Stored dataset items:
= Beginning of Section =

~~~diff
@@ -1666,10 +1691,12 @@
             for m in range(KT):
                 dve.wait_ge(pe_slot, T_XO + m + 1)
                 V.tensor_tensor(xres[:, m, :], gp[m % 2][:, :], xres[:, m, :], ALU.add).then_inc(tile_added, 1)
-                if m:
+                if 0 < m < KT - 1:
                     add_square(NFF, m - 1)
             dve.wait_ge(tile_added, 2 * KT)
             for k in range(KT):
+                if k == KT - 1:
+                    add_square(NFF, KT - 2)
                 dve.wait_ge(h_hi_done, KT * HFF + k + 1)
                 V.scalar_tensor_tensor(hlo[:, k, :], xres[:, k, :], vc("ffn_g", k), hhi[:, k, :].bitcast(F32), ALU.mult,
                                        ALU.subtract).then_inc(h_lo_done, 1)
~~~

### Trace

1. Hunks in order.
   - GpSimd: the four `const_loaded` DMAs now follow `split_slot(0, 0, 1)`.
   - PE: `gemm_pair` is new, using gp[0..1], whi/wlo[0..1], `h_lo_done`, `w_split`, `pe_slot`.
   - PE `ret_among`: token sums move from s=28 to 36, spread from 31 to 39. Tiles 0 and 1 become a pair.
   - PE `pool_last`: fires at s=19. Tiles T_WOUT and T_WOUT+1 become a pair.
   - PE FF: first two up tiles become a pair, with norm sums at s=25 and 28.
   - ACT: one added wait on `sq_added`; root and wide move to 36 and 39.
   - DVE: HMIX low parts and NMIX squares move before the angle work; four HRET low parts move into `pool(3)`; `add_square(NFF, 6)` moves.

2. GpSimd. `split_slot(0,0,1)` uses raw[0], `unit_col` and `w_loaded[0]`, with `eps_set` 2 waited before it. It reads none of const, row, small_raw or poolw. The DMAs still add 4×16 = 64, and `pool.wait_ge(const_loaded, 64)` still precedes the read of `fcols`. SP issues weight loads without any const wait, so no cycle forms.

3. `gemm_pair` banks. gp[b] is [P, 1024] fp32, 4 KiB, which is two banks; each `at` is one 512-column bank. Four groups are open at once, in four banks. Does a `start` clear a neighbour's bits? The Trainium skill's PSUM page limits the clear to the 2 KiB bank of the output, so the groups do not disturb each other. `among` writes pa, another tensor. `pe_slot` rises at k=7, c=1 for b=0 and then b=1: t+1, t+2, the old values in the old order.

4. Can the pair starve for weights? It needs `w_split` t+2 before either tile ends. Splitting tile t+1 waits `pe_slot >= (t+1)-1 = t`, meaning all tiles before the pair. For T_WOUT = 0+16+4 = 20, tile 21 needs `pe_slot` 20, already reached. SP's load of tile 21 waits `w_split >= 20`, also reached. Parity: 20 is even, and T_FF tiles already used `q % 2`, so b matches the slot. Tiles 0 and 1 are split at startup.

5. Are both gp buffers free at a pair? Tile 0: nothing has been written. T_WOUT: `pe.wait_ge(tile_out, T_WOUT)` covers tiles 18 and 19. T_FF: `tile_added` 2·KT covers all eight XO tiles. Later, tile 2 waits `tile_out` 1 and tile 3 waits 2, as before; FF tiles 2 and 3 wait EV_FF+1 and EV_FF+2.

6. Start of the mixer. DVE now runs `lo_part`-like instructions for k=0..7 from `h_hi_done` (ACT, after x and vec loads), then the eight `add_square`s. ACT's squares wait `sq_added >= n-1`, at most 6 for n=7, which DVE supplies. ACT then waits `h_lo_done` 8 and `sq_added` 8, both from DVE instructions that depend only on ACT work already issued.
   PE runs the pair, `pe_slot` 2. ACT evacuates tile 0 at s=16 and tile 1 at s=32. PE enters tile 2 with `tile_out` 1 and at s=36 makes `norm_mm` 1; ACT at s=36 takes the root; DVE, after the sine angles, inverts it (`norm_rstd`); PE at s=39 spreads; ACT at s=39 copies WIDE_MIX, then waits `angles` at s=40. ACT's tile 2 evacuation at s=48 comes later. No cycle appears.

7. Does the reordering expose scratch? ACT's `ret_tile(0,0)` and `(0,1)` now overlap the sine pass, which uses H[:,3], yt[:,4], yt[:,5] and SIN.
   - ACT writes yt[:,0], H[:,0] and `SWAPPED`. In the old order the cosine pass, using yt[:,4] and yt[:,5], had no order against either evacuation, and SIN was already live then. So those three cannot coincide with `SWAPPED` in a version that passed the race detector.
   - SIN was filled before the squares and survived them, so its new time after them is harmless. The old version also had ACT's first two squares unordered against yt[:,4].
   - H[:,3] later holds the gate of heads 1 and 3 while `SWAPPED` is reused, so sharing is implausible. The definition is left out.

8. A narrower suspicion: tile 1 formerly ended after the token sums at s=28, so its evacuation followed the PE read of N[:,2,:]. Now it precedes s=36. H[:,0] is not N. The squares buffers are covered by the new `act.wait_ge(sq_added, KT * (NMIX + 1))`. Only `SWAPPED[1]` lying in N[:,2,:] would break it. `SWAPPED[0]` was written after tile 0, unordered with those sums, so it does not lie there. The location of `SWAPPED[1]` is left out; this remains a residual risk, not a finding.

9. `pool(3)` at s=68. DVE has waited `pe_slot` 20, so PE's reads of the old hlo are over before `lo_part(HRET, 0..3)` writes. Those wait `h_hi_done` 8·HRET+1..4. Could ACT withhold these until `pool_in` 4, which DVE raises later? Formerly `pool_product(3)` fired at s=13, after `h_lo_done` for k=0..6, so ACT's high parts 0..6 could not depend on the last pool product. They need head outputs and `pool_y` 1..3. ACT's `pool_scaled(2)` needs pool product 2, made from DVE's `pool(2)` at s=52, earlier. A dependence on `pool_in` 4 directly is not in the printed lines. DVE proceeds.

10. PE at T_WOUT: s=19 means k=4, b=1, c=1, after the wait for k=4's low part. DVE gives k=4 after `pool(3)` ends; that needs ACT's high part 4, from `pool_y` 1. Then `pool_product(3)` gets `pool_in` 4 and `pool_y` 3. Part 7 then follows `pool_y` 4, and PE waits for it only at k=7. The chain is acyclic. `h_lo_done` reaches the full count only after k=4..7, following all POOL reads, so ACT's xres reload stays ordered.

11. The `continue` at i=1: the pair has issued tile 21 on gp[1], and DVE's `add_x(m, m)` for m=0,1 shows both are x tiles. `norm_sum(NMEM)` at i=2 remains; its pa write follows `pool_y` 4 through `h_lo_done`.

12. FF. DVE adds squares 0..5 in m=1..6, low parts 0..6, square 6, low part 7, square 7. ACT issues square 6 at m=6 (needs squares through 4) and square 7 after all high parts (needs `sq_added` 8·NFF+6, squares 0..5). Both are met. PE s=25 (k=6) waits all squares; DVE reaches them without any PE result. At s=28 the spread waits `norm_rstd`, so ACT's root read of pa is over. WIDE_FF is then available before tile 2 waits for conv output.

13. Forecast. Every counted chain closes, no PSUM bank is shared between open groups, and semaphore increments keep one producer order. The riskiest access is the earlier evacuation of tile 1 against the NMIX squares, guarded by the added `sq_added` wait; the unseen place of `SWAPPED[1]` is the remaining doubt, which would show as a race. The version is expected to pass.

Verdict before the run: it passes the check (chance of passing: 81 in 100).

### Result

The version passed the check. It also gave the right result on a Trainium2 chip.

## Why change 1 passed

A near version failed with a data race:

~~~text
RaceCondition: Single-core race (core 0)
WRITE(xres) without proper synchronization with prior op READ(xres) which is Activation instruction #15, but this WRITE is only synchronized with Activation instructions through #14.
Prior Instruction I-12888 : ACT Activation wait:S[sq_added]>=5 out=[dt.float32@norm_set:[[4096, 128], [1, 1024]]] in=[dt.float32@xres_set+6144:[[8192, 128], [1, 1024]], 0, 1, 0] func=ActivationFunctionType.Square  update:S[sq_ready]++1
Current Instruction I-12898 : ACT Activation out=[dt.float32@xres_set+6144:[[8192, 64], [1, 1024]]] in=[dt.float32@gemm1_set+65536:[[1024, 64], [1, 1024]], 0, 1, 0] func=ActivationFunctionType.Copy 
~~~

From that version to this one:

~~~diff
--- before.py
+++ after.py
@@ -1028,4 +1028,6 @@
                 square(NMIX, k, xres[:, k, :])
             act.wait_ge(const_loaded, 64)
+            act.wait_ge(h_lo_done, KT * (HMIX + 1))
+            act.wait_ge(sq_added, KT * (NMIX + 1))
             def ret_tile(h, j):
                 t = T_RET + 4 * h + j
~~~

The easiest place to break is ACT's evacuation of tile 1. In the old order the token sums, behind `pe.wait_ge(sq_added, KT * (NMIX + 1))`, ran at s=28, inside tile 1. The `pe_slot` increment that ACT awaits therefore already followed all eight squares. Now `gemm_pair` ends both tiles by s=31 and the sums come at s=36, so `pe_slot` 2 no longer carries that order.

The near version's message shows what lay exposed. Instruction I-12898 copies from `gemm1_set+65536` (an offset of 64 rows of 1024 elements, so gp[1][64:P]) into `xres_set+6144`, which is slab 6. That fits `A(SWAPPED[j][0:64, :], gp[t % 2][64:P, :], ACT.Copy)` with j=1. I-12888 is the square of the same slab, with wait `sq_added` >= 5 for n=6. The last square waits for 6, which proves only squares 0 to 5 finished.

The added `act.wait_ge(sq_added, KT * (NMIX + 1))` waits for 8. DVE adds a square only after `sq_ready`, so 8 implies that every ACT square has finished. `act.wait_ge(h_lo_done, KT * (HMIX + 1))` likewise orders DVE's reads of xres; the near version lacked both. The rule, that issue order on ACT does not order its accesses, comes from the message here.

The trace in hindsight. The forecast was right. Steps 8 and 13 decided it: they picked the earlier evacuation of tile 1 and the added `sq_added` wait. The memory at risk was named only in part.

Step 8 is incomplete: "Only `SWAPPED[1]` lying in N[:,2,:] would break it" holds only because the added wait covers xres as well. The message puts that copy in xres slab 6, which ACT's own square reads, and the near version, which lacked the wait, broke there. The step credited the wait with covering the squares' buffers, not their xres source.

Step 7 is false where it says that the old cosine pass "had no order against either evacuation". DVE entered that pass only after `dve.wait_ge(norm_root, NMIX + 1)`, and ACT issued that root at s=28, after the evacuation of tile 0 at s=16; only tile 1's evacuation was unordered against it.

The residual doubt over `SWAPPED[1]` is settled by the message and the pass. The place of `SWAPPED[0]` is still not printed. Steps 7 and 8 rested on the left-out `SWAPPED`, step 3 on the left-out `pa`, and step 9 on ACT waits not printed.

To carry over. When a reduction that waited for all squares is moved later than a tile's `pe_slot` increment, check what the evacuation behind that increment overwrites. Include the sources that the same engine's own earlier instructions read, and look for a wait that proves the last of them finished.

= End of Section =

What is needed =>
Wherever the word "using" appears in the entries above, copy that whole line.

Task answer =>
   - PE: `gemm_pair` is new, using gp[0..1], whi/wlo[0..1], `h_lo_done`, `w_split`, `pe_slot`.
   - ACT writes yt[:,0], H[:,0] and `SWAPPED`. In the old order the cosine pass, using yt[:,4] and yt[:,5], had no order against either evacuation, and SIN was already live then. So those three cannot coincide with `SWAPPED` in a version that passed the race detector.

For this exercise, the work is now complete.